§ **WHAT YOU NEED TO DO**
The lines you return must be all those in the data that hold the string "state".

Items from a dataset:
Segment Open

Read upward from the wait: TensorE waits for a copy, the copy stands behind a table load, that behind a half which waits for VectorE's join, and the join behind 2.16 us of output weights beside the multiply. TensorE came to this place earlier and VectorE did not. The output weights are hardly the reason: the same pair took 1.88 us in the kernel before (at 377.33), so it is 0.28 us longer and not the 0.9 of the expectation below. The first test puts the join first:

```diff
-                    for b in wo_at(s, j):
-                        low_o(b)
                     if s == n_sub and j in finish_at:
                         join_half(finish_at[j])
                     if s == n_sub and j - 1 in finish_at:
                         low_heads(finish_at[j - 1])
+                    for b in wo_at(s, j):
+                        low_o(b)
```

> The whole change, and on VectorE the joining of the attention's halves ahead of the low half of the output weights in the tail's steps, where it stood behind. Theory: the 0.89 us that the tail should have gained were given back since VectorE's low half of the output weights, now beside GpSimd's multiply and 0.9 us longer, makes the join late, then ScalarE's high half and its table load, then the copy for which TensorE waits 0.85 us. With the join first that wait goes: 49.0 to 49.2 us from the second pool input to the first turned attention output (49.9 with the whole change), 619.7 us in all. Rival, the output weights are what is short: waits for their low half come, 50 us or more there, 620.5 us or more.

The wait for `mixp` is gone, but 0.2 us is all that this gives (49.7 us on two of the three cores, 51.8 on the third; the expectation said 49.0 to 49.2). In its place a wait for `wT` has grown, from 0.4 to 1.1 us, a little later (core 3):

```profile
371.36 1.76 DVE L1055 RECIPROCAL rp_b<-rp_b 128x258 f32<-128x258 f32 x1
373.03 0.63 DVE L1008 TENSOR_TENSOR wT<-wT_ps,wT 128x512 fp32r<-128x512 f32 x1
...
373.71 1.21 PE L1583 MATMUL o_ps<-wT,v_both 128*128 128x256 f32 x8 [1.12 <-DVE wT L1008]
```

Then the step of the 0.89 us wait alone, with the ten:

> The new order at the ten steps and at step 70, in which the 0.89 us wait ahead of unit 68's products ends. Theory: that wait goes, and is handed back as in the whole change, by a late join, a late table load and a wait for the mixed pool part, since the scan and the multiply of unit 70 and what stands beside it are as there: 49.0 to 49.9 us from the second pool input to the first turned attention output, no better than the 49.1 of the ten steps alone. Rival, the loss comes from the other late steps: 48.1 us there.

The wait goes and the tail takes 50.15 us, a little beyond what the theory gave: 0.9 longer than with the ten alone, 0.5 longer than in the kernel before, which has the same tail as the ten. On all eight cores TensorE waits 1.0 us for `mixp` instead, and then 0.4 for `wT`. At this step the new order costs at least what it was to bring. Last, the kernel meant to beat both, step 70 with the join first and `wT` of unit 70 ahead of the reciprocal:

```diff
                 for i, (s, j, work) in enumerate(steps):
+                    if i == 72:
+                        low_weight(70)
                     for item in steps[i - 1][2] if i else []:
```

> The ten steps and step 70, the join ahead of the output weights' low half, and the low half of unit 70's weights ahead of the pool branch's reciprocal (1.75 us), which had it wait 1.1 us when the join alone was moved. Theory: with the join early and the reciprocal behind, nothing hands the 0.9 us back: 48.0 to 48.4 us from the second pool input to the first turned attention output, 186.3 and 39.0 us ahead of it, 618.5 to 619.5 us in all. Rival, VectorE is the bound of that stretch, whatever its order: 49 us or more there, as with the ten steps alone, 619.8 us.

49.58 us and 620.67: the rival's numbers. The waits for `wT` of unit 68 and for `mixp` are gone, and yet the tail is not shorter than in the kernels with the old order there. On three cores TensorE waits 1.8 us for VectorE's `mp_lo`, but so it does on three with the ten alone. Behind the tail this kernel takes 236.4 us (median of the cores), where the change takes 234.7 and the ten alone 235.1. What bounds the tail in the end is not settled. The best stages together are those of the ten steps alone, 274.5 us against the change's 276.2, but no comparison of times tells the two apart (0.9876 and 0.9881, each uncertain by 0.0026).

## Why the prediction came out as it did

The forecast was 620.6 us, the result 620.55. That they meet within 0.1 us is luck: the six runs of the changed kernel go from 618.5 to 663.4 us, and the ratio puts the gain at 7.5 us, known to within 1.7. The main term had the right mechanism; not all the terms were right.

Segment Closed
Segment Open

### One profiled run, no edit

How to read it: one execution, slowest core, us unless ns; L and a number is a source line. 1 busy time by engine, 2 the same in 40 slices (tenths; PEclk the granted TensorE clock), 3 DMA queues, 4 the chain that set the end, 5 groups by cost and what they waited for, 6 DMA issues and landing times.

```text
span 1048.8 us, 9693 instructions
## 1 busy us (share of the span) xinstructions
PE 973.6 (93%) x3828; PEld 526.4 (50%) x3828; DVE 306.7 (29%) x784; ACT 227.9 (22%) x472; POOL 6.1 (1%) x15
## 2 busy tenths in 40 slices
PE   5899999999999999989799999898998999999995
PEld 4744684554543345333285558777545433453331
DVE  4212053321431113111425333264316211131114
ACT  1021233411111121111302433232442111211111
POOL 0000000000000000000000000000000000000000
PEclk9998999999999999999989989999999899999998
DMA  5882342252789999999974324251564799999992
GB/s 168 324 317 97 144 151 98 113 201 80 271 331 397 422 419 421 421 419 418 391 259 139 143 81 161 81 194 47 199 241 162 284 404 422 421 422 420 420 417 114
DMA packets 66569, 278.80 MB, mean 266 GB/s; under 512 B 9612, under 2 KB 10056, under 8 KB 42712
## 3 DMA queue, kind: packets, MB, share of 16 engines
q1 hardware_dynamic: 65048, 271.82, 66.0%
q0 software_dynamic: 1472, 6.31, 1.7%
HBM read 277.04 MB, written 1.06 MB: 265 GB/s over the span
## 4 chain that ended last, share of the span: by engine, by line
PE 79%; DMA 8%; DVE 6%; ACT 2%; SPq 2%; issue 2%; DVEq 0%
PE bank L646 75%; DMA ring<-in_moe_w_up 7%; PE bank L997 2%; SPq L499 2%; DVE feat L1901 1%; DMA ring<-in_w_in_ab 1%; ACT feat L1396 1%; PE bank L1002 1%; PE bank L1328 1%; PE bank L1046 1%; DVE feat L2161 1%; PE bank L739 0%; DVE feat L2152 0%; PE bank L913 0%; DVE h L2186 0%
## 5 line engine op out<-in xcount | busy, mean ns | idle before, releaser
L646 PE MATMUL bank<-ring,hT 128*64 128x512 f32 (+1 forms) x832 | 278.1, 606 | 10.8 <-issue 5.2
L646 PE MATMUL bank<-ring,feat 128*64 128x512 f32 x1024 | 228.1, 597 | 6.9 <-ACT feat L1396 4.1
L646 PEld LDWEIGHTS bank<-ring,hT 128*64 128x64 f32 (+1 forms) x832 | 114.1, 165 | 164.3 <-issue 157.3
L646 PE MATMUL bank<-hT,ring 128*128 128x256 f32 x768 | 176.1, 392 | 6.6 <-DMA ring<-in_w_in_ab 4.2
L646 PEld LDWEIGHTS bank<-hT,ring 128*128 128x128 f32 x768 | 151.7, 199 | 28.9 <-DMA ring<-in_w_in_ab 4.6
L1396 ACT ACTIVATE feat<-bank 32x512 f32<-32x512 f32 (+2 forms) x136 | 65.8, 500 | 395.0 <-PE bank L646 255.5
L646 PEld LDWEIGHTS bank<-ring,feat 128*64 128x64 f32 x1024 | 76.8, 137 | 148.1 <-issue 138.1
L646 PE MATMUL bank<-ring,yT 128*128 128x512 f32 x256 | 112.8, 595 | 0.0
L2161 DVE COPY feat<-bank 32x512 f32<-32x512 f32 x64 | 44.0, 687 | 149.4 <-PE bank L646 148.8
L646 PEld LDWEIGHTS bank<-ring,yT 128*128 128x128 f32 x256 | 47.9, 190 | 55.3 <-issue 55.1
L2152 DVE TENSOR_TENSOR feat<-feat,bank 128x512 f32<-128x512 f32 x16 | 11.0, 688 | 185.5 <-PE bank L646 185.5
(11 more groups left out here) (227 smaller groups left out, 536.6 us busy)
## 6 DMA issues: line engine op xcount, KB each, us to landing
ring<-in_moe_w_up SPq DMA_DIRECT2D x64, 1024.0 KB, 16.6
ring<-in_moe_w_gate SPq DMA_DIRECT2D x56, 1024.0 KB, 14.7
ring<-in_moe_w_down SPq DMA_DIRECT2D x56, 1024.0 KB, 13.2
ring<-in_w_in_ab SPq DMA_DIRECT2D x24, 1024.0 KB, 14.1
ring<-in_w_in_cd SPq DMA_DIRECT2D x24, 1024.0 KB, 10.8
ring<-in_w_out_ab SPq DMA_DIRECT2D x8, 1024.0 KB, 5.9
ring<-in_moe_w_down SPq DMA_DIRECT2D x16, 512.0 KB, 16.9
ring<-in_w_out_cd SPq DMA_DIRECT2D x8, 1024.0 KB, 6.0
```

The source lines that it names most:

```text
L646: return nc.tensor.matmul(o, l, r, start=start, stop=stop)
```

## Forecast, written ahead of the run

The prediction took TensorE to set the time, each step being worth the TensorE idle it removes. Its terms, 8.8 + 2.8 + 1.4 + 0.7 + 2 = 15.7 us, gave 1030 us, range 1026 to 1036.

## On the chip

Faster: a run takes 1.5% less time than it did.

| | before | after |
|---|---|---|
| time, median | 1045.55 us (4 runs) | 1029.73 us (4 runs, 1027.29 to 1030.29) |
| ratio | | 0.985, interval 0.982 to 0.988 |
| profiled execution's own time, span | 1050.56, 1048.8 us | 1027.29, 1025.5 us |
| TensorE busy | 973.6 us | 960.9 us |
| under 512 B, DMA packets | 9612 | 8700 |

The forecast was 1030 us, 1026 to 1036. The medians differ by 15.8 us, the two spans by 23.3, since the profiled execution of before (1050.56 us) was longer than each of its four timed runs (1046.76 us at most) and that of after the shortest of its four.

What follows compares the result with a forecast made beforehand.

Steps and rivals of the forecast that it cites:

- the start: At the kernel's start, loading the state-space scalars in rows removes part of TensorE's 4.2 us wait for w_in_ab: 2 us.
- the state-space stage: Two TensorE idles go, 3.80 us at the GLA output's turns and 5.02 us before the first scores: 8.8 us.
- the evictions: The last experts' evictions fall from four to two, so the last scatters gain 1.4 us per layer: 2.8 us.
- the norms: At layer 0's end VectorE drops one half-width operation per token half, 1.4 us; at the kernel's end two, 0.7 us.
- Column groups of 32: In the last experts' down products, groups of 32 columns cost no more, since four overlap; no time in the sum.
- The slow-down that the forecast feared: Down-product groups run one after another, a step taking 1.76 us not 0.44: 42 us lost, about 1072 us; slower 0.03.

Segment Closed

§ **RESPONSE TO THE EXERCISE**
- the start: At the kernel's start, loading the state-space scalars in rows removes part of TensorE's 4.2 us wait for w_in_ab: 2 us.
- the state-space stage: Two TensorE idles go, 3.80 us at the GLA output's turns and 5.02 us before the first scores: 8.8 us.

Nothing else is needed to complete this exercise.